--- Provided information Enclosed Below ---

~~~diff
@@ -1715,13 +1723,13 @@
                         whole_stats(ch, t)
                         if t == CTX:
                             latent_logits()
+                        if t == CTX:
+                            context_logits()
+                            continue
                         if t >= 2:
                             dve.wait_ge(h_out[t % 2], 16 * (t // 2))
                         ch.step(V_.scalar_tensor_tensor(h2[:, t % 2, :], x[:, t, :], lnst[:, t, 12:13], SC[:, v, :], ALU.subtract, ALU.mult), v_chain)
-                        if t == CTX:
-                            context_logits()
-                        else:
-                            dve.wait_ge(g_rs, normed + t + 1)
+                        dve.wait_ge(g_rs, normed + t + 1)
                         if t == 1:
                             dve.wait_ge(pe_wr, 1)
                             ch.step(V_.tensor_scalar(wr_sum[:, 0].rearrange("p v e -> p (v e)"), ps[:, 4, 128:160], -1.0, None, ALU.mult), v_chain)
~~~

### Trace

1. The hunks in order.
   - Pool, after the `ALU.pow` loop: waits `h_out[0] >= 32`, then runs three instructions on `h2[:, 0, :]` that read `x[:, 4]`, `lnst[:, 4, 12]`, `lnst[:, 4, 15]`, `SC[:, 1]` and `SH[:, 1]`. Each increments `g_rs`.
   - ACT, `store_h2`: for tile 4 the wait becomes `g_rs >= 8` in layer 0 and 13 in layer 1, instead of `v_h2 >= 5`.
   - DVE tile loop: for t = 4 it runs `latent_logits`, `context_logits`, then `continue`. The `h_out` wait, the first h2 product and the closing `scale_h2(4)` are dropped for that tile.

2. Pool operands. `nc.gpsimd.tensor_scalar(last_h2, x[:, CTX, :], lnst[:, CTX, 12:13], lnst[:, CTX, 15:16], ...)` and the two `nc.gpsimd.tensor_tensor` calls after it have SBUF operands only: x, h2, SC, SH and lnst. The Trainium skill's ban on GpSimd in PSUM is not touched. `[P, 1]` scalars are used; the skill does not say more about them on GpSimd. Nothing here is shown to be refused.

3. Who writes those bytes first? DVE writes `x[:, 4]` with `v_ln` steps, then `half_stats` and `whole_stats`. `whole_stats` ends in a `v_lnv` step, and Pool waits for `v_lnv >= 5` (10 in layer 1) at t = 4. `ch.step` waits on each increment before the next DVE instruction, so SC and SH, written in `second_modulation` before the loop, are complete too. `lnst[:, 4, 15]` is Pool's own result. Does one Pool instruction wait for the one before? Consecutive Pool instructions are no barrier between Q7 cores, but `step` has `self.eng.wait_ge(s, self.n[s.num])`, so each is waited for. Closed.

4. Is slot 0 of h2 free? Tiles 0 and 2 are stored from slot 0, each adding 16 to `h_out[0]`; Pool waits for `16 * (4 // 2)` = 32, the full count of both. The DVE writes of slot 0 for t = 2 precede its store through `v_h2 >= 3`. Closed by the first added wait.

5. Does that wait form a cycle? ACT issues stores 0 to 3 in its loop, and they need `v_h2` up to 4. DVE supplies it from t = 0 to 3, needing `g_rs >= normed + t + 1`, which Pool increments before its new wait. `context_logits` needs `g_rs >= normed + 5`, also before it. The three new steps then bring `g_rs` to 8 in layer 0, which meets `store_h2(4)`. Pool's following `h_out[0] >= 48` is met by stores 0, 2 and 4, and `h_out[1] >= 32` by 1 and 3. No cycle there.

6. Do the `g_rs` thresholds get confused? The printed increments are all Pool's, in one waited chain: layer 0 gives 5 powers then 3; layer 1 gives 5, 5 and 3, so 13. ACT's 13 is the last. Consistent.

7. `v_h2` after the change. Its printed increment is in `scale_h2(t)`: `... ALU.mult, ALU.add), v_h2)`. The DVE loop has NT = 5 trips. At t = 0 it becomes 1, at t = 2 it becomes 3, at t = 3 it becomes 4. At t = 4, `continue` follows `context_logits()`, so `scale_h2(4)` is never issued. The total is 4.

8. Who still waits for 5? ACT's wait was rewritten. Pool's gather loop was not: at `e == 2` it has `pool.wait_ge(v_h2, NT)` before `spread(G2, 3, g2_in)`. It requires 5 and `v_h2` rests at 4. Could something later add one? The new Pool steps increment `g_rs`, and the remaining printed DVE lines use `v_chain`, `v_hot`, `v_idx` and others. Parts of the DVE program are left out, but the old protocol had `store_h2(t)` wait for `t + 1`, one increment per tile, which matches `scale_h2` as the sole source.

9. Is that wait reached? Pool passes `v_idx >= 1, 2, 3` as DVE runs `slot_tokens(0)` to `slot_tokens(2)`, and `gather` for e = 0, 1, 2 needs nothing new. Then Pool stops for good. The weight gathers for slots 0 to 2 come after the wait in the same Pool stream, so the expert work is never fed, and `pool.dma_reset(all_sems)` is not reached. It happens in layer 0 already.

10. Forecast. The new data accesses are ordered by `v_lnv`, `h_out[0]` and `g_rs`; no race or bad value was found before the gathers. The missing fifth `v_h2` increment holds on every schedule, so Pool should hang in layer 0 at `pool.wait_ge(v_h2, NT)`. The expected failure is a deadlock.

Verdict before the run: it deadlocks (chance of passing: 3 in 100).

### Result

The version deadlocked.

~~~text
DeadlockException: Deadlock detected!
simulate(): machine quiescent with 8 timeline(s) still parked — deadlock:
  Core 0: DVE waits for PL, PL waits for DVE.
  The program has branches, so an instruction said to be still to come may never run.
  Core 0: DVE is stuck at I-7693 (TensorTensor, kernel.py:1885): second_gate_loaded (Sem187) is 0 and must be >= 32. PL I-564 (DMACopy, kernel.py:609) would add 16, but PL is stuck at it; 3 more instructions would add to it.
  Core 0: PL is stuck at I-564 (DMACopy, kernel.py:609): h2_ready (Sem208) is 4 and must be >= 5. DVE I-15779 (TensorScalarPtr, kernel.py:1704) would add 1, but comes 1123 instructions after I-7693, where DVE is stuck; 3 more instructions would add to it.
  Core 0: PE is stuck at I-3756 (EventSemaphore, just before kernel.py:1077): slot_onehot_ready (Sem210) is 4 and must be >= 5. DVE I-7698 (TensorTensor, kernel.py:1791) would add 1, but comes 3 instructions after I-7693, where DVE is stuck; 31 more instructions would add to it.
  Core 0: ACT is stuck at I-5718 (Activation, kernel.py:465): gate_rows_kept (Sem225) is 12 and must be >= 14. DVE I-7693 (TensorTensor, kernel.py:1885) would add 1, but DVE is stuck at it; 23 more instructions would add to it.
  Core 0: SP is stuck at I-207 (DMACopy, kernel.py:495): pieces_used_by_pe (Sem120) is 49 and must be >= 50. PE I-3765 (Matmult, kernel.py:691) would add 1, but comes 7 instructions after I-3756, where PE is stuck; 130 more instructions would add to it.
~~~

--- End of Enclosed Provided information ---

Starting at the line that contains "10. Forecast. The", print every line through the last one of the records, exactly and with nothing else.

** Task answer **
10. Forecast. The new data accesses are ordered by `v_lnv`, `h_out[0]` and `g_rs`; no race or bad value was found before the gathers. The missing fifth `v_h2` increment holds on every schedule, so Pool should hang in layer 0 at `pool.wait_ge(v_h2, NT)`. The expected failure is a deadlock.

Verdict before the run: it deadlocks (chance of passing: 3 in 100).

### Result

The version deadlocked.

~~~text
DeadlockException: Deadlock detected!
simulate(): machine quiescent with 8 timeline(s) still parked — deadlock:
  Core 0: DVE waits for PL, PL waits for DVE.
  The program has branches, so an instruction said to be still to come may never run.
  Core 0: DVE is stuck at I-7693 (TensorTensor, kernel.py:1885): second_gate_loaded (Sem187) is 0 and must be >= 32. PL I-564 (DMACopy, kernel.py:609) would add 16, but PL is stuck at it; 3 more instructions would add to it.
  Core 0: PL is stuck at I-564 (DMACopy, kernel.py:609): h2_ready (Sem208) is 4 and must be >= 5. DVE I-15779 (TensorScalarPtr, kernel.py:1704) would add 1, but comes 1123 instructions after I-7693, where DVE is stuck; 3 more instructions would add to it.
  Core 0: PE is stuck at I-3756 (EventSemaphore, just before kernel.py:1077): slot_onehot_ready (Sem210) is 4 and must be >= 5. DVE I-7698 (TensorTensor, kernel.py:1791) would add 1, but comes 3 instructions after I-7693, where DVE is stuck; 31 more instructions would add to it.
  Core 0: ACT is stuck at I-5718 (Activation, kernel.py:465): gate_rows_kept (Sem225) is 12 and must be >= 14. DVE I-7693 (TensorTensor, kernel.py:1885) would add 1, but DVE is stuck at it; 23 more instructions would add to it.
  Core 0: SP is stuck at I-207 (DMACopy, kernel.py:495): pieces_used_by_pe (Sem120) is 49 and must be >= 50. PE I-3765 (Matmult, kernel.py:691) would add 1, but comes 7 instructions after I-3756, where PE is stuck; 130 more instructions would add to it.
~~~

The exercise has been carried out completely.